--- MATERIAL PROVIDED Enclosed Below ---

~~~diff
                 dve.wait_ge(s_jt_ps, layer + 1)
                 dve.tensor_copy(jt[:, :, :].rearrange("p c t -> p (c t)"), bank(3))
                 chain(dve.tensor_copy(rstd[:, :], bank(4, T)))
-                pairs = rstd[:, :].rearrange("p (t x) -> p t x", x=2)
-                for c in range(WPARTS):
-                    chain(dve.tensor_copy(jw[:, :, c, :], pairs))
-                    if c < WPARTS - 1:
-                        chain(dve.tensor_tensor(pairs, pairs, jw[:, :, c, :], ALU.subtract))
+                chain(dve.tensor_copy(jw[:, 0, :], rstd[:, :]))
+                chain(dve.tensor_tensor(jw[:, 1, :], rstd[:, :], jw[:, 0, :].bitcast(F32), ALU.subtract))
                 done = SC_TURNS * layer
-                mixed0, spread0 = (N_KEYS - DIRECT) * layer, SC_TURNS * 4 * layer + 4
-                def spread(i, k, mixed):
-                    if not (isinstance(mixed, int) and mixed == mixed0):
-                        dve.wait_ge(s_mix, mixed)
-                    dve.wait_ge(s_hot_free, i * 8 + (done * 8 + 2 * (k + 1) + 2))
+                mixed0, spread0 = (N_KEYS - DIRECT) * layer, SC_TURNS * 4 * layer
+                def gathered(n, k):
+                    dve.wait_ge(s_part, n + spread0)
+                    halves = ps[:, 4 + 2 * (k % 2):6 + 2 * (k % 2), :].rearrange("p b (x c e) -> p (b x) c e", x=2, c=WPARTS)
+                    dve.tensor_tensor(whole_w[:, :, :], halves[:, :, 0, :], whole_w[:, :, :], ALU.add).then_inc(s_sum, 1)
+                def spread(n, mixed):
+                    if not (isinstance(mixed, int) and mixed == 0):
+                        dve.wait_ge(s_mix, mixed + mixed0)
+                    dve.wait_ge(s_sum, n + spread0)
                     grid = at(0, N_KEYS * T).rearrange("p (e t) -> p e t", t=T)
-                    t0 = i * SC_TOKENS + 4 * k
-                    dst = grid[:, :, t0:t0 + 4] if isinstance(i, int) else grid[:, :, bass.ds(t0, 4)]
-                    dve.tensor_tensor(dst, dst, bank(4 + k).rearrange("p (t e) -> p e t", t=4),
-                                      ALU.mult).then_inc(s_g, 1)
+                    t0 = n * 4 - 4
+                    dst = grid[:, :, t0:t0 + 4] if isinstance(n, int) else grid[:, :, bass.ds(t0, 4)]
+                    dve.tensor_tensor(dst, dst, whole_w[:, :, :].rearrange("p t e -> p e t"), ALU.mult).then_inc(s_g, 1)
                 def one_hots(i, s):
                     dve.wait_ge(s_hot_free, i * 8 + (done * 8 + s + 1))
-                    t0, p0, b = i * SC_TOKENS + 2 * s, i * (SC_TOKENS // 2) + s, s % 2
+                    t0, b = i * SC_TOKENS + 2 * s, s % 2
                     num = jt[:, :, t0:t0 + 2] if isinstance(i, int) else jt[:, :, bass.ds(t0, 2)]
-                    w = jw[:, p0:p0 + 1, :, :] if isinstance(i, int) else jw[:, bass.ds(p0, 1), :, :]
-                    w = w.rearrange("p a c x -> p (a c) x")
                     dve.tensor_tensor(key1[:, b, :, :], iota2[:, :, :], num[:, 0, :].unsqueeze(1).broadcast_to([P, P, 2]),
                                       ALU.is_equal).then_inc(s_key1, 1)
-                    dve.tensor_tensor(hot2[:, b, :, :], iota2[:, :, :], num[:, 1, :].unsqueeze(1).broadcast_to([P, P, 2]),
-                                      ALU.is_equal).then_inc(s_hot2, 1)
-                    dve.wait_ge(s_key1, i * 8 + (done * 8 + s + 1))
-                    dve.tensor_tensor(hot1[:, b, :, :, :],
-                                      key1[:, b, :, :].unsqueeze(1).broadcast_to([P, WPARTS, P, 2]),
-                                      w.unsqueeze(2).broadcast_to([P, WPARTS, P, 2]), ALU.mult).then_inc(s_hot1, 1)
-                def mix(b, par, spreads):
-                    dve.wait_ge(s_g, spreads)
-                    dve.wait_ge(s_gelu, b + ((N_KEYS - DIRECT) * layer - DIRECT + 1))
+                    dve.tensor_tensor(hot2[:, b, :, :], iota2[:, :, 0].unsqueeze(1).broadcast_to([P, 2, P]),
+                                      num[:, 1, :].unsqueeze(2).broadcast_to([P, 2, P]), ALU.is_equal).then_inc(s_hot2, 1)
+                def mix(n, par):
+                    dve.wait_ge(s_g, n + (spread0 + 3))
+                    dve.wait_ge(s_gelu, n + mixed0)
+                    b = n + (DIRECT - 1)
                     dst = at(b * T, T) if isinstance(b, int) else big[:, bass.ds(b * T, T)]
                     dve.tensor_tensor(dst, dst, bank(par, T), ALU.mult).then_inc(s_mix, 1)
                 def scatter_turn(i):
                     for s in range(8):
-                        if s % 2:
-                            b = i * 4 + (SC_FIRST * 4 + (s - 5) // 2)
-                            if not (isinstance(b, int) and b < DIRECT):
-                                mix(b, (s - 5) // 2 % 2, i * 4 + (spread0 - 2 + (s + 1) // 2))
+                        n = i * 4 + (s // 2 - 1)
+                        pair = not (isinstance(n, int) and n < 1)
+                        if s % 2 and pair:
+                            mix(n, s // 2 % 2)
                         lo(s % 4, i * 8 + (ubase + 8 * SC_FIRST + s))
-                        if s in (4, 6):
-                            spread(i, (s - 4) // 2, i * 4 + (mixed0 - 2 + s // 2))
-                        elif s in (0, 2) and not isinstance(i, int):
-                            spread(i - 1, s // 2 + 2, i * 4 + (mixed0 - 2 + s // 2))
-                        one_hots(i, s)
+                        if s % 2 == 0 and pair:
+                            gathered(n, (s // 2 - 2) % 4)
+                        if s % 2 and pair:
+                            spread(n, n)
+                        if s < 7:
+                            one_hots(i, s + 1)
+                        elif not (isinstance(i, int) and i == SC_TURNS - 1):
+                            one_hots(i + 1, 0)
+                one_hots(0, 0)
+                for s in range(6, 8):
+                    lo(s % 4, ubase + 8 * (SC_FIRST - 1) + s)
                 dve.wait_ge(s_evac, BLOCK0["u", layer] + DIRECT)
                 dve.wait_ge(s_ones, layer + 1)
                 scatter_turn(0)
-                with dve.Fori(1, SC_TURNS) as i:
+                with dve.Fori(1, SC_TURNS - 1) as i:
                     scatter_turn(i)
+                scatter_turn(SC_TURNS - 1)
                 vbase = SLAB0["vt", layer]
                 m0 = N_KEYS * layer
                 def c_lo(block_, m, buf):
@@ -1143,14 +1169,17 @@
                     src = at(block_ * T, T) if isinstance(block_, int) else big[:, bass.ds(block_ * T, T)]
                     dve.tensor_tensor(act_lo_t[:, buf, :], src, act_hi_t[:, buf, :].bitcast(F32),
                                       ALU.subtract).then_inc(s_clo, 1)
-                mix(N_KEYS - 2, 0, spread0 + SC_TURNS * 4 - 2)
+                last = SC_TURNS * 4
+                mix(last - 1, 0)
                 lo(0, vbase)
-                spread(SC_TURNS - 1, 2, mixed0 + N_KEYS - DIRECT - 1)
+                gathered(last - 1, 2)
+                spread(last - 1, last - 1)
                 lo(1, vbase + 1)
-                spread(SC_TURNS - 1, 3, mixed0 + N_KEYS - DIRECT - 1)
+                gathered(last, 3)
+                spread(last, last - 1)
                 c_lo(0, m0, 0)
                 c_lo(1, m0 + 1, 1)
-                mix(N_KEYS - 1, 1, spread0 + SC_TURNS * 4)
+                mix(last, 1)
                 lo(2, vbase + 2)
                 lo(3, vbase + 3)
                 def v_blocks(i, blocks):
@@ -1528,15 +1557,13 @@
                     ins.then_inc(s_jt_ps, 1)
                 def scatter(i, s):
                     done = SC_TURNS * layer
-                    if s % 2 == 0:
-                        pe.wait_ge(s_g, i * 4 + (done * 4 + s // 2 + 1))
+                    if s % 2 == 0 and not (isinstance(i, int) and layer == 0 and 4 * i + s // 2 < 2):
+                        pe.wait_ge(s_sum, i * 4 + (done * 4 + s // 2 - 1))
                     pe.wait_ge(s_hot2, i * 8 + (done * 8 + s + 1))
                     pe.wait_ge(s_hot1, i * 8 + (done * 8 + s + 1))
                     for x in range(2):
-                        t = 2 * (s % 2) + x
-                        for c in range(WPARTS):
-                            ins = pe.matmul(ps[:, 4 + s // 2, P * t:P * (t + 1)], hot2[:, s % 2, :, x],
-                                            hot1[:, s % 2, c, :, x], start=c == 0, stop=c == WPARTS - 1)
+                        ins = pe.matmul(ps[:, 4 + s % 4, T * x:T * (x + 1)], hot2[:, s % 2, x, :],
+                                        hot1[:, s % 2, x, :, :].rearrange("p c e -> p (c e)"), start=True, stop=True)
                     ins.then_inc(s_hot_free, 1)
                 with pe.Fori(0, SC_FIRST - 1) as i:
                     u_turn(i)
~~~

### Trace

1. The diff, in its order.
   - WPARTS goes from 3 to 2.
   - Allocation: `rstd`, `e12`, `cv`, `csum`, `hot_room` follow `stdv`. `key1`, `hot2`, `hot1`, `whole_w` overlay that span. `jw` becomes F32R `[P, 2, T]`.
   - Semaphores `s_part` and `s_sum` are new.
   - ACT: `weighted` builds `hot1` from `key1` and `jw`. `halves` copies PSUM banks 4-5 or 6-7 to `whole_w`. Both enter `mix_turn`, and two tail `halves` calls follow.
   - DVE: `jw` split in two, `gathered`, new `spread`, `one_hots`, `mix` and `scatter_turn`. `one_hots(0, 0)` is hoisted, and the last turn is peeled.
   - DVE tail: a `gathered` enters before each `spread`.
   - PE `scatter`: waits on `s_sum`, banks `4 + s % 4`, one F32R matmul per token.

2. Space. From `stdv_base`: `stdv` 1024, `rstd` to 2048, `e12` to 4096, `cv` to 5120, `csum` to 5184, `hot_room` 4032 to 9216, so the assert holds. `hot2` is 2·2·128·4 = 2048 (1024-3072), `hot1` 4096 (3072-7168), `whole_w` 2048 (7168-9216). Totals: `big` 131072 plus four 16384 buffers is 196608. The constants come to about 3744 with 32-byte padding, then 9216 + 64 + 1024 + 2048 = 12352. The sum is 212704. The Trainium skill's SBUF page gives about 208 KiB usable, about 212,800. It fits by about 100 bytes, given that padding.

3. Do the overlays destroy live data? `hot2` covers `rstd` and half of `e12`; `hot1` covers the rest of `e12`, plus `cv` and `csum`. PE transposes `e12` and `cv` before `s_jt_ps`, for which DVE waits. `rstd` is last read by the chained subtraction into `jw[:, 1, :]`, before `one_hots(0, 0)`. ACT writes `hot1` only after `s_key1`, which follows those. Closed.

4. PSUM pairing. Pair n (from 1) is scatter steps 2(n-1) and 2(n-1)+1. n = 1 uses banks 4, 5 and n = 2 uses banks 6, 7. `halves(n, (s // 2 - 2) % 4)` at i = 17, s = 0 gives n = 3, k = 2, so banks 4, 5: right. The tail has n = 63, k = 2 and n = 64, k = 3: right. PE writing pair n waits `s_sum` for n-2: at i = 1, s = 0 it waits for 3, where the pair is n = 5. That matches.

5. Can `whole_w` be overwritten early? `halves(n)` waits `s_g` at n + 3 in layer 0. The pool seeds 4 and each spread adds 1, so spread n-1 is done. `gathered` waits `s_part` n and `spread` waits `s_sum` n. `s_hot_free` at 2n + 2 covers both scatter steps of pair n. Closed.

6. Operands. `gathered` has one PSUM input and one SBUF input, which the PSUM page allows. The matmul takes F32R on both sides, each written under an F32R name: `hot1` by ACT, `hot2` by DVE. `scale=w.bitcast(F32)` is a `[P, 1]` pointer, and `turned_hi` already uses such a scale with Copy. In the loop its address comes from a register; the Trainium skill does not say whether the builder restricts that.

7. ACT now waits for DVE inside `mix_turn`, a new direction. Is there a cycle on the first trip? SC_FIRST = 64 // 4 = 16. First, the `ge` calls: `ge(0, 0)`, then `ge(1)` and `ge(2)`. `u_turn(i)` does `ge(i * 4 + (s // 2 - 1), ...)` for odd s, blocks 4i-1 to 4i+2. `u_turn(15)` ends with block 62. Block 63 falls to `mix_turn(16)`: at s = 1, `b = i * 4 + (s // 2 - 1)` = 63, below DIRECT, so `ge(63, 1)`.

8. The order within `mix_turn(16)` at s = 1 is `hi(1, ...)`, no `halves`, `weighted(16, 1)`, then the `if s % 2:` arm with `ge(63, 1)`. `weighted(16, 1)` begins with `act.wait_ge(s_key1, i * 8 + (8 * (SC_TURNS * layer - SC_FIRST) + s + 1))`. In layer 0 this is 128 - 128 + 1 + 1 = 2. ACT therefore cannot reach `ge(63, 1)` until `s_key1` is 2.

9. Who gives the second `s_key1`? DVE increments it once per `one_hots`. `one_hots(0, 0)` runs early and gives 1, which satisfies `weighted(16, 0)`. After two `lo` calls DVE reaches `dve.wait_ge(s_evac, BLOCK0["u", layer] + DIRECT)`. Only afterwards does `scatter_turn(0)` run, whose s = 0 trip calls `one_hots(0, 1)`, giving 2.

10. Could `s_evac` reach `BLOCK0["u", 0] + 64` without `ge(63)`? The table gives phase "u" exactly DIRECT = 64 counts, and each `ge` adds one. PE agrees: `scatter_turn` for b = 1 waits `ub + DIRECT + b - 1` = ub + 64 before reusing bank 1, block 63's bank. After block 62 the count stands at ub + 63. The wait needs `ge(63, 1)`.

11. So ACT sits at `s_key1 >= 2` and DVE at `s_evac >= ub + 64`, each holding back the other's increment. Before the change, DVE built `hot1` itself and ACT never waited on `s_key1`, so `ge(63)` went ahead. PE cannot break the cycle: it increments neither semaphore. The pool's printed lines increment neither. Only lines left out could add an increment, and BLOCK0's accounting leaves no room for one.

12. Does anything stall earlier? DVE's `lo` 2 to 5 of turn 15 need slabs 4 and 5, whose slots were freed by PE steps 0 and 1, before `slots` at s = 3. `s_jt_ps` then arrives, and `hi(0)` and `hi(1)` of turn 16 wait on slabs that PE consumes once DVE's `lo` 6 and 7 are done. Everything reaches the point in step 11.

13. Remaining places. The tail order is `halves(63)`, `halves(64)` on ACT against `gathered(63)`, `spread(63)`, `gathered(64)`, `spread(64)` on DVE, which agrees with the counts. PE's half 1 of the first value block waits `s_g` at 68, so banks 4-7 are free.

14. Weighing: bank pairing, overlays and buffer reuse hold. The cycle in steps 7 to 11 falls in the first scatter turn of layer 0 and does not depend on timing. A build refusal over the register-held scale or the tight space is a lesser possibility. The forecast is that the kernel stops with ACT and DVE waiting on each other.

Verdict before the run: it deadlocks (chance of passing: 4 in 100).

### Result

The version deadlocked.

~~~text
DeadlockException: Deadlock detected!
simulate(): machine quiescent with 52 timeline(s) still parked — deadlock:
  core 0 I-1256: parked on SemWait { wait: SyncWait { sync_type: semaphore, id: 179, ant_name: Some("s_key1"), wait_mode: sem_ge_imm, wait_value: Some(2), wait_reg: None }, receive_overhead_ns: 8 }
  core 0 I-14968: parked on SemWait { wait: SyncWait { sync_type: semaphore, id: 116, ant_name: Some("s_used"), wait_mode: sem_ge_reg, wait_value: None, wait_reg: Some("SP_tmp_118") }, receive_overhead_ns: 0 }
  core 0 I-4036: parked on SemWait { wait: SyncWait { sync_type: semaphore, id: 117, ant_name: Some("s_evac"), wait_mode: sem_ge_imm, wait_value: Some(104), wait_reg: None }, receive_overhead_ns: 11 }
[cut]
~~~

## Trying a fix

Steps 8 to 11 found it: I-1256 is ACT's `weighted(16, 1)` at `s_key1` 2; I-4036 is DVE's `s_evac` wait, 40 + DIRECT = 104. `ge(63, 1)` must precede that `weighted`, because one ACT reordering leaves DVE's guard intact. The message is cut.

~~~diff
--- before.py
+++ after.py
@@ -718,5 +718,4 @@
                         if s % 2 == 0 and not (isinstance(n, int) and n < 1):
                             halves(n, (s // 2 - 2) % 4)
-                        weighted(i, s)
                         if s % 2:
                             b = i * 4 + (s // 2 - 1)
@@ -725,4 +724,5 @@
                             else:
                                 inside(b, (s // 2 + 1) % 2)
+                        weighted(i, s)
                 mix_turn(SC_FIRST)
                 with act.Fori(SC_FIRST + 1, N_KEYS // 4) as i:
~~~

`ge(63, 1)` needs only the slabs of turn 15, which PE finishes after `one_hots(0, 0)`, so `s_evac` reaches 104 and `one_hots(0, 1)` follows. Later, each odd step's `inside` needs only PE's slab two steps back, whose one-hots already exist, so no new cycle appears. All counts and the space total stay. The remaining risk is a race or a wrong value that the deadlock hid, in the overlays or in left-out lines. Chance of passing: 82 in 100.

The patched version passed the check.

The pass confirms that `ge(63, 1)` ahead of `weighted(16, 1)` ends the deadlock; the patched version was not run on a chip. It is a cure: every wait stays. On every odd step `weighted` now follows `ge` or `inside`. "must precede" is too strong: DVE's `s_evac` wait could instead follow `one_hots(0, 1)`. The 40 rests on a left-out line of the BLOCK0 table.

--- End of Enclosed MATERIAL PROVIDED ---

WORK REQUEST.
Once you have located every line with the word "stdv" in the material above, list those lines.

EXERCISE RESPONSE.
   - Allocation: `rstd`, `e12`, `cv`, `csum`, `hot_room` follow `stdv`. `key1`, `hot2`, `hot1`, `whole_w` overlay that span. `jw` becomes F32R `[P, 2, T]`.
2. Space. From `stdv_base`: `stdv` 1024, `rstd` to 2048, `e12` to 4096, `cv` to 5120, `csum` to 5184, `hot_room` 4032 to 9216, so the assert holds. `hot2` is 2·2·128·4 = 2048 (1024-3072), `hot1` 4096 (3072-7168), `whole_w` 2048 (7168-9216). Totals: `big` 131072 plus four 16384 buffers is 196608. The constants come to about 3744 with 32-byte padding, then 9216 + 64 + 1024 + 2048 = 12352. The sum is 212704. The Trainium skill's SBUF page gives about 208 KiB usable, about 212,800. It fits by about 100 bytes, given that padding.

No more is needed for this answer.